▸ Aim of the task
All lines with the word "mark" in the material below are required.

▸ Records provided
=== Section Start ===

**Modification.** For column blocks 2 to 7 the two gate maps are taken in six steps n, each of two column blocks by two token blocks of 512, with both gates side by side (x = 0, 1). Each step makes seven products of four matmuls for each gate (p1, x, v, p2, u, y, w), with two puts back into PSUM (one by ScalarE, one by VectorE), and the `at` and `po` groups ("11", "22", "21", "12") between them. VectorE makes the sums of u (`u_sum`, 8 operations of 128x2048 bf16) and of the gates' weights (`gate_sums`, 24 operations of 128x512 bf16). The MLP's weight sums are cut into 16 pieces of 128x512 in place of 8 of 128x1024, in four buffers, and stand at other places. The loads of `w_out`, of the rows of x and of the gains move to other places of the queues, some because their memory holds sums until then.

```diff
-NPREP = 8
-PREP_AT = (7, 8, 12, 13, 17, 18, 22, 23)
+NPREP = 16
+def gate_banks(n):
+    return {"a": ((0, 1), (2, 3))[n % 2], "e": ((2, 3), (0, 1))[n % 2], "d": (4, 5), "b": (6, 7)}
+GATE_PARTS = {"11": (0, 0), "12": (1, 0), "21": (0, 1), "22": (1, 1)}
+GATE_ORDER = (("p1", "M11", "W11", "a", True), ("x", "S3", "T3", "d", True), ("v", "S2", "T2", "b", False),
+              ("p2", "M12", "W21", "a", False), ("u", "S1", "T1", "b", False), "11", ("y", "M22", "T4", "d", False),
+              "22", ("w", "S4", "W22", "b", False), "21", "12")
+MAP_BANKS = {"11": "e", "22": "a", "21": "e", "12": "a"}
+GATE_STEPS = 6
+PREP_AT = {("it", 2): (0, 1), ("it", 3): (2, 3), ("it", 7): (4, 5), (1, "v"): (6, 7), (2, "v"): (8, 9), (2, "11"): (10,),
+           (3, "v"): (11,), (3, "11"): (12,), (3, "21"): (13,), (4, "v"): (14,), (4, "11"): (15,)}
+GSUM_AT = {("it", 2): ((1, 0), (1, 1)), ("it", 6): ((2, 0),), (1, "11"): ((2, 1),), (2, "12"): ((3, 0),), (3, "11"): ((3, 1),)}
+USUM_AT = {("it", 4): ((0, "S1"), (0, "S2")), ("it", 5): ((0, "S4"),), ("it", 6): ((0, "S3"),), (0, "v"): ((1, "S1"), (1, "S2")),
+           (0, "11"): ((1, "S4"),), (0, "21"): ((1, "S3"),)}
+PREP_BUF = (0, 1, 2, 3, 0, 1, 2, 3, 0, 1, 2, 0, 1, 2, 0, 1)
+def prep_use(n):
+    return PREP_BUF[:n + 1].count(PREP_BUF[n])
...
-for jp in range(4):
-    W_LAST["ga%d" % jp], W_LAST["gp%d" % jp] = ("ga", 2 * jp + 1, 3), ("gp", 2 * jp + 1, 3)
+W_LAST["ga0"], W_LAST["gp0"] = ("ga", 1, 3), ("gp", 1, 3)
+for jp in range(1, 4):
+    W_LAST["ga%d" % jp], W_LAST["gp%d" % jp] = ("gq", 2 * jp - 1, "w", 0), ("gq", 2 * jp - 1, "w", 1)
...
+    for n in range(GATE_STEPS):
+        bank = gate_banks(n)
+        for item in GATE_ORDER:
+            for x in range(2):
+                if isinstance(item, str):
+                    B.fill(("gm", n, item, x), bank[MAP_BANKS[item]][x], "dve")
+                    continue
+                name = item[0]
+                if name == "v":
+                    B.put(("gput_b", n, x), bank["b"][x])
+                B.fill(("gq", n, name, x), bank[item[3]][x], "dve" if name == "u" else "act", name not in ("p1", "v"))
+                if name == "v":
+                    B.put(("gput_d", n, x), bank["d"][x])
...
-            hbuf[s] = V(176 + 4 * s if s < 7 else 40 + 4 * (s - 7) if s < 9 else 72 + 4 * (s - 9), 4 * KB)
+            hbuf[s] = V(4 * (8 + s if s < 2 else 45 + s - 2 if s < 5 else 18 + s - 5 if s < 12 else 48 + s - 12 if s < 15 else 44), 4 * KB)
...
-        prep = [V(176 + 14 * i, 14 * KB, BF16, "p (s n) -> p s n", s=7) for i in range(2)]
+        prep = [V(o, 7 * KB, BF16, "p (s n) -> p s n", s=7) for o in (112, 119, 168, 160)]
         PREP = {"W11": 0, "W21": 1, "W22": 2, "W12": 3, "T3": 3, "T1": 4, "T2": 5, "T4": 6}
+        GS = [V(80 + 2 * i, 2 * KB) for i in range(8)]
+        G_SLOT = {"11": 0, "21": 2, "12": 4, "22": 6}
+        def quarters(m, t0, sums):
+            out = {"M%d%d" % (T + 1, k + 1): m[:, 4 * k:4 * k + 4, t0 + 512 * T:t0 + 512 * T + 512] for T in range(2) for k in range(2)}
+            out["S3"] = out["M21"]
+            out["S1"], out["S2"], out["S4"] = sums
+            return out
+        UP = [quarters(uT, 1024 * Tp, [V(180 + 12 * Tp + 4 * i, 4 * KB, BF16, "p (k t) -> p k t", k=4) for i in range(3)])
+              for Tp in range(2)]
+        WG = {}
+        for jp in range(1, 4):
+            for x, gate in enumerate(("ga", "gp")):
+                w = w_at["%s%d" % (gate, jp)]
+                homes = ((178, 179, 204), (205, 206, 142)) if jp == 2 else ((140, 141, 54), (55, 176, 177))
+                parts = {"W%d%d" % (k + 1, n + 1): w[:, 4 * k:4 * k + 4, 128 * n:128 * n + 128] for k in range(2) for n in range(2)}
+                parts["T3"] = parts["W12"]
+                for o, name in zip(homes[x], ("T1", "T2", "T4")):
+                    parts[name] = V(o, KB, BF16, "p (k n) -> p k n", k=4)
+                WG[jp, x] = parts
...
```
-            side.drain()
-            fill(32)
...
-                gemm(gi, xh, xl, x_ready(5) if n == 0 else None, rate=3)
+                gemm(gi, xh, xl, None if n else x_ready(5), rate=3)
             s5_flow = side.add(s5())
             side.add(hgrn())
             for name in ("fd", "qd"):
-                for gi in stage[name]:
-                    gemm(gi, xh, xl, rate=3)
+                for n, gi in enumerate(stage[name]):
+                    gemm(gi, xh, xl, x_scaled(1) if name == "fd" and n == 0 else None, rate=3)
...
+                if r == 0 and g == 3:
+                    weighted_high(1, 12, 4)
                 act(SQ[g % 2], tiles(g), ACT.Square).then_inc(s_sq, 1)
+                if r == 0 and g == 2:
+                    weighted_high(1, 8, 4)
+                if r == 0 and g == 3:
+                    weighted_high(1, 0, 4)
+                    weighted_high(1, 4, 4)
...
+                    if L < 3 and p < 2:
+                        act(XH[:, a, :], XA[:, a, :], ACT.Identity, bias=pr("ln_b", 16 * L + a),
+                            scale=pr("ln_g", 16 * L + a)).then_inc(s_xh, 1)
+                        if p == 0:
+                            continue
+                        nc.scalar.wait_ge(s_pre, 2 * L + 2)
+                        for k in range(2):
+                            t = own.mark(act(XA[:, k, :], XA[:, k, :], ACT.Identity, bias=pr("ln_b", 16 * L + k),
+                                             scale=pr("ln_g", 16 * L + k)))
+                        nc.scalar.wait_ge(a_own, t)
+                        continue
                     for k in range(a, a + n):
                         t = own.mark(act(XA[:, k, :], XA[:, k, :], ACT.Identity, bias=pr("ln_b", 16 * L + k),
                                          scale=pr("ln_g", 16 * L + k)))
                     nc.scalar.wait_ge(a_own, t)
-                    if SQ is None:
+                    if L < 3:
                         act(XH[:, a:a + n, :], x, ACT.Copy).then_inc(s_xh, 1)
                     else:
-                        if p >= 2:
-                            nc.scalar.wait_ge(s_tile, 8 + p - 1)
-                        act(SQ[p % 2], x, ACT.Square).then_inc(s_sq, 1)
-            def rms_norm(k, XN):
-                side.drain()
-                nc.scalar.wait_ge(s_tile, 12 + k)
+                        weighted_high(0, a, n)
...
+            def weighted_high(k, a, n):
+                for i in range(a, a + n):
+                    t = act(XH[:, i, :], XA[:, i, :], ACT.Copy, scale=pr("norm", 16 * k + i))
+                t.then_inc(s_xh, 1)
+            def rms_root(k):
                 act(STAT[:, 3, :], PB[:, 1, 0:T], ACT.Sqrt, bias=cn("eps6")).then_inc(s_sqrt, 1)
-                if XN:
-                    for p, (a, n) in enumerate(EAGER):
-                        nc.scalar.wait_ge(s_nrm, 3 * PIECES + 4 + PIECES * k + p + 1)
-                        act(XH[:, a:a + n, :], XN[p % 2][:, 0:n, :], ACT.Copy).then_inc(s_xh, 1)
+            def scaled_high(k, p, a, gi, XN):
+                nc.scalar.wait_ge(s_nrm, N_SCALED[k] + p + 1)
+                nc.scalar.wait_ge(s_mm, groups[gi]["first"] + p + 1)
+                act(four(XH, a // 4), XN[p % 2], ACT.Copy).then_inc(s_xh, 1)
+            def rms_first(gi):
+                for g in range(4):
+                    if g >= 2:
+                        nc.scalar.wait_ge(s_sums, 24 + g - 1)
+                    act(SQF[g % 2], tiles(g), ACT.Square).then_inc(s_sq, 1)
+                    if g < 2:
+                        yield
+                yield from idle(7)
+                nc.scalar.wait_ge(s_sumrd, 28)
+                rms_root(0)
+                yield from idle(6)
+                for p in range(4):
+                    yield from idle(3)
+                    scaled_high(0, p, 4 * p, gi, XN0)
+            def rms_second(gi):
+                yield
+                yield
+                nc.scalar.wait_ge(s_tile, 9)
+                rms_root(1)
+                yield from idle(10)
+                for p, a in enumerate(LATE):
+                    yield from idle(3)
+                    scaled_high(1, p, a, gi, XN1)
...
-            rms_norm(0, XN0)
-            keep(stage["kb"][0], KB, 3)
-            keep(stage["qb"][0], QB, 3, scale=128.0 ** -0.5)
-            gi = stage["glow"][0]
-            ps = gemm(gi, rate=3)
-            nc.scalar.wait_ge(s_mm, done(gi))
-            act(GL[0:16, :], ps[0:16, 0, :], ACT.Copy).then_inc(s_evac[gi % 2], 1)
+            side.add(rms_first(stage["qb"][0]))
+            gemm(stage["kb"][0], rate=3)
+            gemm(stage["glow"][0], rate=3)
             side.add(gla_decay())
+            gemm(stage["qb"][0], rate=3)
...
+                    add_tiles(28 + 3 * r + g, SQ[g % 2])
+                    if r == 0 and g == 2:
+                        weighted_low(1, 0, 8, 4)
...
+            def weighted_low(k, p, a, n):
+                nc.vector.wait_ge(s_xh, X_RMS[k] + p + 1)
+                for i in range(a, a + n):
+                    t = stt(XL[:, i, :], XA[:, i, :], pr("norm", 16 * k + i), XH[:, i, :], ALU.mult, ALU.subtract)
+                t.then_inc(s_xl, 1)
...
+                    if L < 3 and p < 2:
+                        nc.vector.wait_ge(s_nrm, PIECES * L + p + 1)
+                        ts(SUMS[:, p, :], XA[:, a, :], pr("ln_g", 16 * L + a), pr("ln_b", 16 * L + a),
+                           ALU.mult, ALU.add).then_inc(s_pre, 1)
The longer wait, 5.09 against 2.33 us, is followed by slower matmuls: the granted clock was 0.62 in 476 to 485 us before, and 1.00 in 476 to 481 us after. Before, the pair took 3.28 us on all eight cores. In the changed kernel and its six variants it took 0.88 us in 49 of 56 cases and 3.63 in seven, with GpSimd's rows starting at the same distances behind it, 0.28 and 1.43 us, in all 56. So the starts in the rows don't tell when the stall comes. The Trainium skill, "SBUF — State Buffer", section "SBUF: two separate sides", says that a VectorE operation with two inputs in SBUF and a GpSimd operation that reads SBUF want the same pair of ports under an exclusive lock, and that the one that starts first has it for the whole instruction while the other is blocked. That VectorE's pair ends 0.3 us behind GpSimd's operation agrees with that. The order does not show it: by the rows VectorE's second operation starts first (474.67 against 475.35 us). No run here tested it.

=== Section End ===

▸ Answer section
+                            t = own.mark(act(XA[:, k, :], XA[:, k, :], ACT.Identity, bias=pr("ln_b", 16 * L + k),
                         t = own.mark(act(XA[:, k, :], XA[:, k, :], ACT.Identity, bias=pr("ln_b", 16 * L + k),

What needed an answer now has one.